THE INPUT section start

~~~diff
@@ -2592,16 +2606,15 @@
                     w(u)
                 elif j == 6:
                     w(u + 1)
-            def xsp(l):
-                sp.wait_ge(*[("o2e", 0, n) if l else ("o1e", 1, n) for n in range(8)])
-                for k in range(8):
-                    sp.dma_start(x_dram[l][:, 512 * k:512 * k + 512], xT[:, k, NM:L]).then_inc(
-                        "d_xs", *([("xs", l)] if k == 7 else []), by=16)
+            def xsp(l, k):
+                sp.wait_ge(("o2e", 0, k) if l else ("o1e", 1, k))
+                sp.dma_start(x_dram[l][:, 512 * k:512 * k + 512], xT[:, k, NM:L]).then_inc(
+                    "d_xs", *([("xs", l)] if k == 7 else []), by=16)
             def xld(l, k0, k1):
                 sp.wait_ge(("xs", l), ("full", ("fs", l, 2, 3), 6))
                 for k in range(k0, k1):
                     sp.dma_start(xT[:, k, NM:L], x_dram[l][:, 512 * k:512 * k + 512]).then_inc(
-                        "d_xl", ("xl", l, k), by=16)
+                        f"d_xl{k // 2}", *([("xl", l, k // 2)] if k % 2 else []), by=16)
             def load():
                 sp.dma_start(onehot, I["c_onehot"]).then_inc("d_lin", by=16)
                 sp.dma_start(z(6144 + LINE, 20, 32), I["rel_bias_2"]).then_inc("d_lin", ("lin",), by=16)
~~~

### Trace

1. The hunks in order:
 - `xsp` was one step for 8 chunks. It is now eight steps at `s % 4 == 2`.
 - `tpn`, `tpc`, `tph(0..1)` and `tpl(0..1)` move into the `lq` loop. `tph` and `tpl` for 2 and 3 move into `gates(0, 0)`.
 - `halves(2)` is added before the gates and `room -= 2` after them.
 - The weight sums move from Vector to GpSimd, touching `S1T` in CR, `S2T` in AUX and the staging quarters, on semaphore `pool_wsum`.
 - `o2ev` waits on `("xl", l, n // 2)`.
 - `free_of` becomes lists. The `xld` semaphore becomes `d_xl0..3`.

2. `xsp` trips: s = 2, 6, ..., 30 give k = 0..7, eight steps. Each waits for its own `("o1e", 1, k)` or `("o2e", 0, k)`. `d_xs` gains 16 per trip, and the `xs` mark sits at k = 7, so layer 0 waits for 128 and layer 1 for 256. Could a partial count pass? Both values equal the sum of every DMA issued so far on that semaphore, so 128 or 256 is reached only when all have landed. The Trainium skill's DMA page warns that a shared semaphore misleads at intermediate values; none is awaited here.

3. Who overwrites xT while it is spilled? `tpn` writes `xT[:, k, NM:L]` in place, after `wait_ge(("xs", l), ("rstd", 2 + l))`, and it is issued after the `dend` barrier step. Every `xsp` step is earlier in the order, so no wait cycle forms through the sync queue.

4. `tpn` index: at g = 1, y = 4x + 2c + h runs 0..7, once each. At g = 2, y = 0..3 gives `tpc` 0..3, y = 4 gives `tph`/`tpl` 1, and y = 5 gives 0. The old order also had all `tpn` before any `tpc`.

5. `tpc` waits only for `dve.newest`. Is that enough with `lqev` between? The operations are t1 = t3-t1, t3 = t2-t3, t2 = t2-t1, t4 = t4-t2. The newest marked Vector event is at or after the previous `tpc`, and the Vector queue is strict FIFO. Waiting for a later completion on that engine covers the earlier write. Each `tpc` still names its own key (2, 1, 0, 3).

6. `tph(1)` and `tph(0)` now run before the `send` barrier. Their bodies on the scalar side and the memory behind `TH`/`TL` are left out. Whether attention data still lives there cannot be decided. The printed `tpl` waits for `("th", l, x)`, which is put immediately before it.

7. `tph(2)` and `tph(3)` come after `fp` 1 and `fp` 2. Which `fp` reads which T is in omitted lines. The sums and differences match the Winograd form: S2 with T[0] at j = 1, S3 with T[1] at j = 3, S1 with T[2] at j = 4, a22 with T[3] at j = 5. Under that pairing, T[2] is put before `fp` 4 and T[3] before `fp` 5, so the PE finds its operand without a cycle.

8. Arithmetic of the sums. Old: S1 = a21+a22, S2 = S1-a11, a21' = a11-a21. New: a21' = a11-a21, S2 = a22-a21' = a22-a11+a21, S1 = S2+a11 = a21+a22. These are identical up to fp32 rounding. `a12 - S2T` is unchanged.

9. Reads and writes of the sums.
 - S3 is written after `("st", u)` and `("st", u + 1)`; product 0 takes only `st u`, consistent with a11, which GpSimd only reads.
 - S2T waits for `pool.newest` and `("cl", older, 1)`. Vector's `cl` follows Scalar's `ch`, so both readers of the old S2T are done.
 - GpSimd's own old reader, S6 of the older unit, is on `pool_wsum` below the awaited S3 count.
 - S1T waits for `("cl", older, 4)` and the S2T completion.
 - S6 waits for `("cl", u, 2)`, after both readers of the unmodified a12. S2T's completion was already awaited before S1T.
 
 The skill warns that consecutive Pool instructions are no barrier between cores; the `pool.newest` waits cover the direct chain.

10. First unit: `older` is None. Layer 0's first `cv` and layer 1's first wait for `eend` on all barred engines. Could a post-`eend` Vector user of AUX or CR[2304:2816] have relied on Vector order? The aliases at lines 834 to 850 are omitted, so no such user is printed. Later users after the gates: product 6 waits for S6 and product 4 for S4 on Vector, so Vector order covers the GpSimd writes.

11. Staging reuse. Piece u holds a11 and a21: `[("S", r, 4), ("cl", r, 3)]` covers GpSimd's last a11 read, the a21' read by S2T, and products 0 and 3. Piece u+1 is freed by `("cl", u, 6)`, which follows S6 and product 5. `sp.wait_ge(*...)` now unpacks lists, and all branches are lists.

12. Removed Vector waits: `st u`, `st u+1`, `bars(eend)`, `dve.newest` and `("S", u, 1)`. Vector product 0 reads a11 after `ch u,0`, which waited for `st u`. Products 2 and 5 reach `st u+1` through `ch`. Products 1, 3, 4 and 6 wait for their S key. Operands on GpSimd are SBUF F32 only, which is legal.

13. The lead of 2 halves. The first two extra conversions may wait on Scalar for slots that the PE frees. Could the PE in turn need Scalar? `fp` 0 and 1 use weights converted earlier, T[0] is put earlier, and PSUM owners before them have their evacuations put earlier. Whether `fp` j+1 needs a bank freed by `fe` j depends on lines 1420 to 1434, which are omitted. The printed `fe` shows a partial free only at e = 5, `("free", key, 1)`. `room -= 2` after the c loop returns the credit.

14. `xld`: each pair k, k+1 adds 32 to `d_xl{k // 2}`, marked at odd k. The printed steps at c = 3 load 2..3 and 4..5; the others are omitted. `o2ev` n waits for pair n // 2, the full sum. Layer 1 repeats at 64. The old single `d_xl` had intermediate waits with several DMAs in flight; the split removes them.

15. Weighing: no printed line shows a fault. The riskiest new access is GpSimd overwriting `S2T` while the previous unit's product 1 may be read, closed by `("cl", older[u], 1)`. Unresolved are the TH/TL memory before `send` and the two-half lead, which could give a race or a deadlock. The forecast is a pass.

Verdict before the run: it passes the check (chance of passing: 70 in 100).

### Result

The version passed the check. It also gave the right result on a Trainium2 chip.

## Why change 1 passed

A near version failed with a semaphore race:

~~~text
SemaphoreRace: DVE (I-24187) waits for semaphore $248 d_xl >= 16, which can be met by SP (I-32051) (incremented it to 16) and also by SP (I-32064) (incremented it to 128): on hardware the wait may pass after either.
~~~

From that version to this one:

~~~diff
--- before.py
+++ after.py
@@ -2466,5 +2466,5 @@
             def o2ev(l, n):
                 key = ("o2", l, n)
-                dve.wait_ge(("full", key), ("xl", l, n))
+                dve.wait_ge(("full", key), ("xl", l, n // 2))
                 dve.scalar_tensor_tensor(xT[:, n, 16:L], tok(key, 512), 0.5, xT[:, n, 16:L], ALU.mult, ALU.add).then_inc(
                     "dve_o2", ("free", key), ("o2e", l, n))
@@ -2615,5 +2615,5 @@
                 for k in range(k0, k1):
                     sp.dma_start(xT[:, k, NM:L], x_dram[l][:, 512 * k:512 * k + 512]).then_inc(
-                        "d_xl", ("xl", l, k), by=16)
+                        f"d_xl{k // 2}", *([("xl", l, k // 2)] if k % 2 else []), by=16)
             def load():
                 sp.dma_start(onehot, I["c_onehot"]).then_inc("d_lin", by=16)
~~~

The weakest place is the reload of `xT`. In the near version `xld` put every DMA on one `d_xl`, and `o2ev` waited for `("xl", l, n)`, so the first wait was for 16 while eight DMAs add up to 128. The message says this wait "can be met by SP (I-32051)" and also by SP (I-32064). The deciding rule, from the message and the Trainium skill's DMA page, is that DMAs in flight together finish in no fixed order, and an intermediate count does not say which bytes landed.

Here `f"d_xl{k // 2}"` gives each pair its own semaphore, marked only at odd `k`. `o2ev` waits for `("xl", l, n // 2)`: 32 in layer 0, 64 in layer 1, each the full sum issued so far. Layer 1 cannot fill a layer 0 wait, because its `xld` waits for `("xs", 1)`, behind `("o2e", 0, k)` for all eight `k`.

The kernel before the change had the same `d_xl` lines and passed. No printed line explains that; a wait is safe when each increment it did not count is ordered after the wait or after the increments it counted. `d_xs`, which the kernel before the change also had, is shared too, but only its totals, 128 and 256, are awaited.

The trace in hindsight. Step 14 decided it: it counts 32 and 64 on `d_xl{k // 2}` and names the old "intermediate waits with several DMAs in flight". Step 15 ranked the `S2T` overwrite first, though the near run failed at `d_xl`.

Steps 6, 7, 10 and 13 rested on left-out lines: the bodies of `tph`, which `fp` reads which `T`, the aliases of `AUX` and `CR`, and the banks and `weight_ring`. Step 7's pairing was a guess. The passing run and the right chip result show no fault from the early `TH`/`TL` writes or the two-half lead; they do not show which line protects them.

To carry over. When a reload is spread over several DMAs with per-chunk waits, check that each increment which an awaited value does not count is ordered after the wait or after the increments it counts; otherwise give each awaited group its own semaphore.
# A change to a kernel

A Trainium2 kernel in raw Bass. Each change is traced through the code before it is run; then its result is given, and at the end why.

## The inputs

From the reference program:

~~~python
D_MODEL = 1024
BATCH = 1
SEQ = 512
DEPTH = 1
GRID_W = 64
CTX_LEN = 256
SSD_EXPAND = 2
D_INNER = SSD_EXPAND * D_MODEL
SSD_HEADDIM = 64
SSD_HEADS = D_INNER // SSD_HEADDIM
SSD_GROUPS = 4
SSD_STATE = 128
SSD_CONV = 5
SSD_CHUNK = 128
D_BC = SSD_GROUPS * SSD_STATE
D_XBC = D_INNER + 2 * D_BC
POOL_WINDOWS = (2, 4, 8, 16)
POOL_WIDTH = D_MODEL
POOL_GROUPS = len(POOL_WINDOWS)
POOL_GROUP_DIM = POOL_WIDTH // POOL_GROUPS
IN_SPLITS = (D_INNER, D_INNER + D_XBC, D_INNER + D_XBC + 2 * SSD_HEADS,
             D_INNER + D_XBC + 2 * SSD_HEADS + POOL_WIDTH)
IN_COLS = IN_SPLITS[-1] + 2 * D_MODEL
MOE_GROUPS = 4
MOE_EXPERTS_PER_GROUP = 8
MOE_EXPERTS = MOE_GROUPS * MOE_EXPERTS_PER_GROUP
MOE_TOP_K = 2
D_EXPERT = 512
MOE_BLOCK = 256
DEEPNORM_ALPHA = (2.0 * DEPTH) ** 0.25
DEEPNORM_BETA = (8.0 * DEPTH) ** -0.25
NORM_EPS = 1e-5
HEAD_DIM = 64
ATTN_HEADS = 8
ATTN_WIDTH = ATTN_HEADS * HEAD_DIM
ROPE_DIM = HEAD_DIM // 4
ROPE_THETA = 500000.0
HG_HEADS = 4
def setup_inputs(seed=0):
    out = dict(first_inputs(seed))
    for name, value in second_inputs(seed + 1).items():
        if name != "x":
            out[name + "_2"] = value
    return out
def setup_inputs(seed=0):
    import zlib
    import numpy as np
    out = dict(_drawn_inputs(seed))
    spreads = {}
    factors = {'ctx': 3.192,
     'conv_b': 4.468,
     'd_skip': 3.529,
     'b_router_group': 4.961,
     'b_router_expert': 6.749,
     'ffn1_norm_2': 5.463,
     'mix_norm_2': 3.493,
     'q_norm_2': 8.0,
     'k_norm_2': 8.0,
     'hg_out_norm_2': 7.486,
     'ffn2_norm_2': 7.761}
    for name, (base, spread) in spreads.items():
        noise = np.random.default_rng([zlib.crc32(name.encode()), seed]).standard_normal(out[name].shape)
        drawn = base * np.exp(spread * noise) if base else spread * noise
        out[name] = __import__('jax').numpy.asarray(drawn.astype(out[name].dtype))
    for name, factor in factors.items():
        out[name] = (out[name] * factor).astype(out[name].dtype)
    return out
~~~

THE INPUT section end

Show all lines from the records above where the word "barrier" occurs.

3. Who overwrites xT while it is spilled? `tpn` writes `xT[:, k, NM:L]` in place, after `wait_ge(("xs", l), ("rstd", 2 + l))`, and it is issued after the `dend` barrier step. Every `xsp` step is earlier in the order, so no wait cycle forms through the sync queue.
6. `tph(1)` and `tph(0)` now run before the `send` barrier. Their bodies on the scalar side and the memory behind `TH`/`TL` are left out. Whether attention data still lives there cannot be decided. The printed `tpl` waits for `("th", l, x)`, which is put immediately before it.
 The skill warns that consecutive Pool instructions are no barrier between cores; the `pool.newest` waits cover the direct chain.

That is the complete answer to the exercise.